## What the task requires:
Search the material for the word "seed" and copy each line that holds it.

## Dataset records:
+ + +
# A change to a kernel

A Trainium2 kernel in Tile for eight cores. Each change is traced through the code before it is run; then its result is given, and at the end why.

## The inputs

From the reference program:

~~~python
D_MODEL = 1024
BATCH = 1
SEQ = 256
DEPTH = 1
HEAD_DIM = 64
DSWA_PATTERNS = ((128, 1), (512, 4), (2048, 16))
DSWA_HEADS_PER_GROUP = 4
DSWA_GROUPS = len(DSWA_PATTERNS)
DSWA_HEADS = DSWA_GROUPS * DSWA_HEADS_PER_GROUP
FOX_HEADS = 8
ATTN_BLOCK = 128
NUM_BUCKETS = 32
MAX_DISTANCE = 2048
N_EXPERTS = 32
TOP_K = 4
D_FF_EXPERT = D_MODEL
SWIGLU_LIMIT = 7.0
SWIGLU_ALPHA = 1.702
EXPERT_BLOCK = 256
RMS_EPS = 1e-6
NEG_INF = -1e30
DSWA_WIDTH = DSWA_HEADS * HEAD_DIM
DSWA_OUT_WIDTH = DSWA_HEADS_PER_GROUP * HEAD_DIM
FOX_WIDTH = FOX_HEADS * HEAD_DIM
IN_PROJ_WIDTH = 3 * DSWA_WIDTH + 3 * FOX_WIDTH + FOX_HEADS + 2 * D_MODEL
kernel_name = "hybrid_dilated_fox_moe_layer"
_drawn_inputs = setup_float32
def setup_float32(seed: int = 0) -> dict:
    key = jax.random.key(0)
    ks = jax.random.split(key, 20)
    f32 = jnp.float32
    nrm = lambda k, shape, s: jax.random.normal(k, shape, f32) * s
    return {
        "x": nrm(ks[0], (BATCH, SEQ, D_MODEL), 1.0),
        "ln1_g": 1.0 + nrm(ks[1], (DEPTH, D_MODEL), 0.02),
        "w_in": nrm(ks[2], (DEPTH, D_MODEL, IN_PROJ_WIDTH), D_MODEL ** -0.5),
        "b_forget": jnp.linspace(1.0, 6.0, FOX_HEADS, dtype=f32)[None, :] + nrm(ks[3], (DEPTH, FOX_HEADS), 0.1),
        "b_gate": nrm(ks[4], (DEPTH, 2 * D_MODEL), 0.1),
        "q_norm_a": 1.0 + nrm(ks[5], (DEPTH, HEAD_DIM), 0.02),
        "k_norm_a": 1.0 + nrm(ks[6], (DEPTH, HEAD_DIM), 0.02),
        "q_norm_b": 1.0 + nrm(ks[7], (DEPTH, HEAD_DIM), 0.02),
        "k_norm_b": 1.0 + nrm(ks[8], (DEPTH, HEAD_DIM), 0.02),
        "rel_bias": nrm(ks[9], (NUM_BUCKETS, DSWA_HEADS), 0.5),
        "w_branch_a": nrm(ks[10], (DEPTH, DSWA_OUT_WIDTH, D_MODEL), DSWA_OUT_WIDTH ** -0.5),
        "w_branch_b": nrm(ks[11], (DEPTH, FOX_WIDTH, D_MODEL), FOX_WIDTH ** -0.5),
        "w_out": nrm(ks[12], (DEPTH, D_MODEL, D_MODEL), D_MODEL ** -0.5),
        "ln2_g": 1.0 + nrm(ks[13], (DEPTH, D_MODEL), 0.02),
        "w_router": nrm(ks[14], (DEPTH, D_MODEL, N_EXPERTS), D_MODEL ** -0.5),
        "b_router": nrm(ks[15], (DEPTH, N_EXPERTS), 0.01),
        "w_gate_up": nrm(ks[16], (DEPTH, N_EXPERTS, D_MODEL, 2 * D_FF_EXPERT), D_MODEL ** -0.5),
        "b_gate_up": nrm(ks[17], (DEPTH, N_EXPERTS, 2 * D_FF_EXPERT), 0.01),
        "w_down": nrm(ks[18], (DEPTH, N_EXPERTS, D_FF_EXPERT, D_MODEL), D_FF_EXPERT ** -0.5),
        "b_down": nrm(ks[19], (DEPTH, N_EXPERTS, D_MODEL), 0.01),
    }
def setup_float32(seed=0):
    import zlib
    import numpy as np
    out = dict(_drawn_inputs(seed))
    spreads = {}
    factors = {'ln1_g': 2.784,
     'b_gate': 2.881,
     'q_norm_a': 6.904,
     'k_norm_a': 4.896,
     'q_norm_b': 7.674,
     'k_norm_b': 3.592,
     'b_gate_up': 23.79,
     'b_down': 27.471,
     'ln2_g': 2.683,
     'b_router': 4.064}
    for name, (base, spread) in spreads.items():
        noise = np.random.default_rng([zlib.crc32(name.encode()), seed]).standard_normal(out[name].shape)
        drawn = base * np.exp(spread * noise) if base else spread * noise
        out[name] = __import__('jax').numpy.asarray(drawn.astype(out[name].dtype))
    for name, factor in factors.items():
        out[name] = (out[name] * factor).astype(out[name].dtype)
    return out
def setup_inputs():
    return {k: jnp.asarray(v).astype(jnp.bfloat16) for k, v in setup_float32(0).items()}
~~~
+ + +
## Exercise answer:
def setup_float32(seed: int = 0) -> dict:
def setup_float32(seed=0):
    out = dict(_drawn_inputs(seed))
        noise = np.random.default_rng([zlib.crc32(name.encode()), seed]).standard_normal(out[name].shape)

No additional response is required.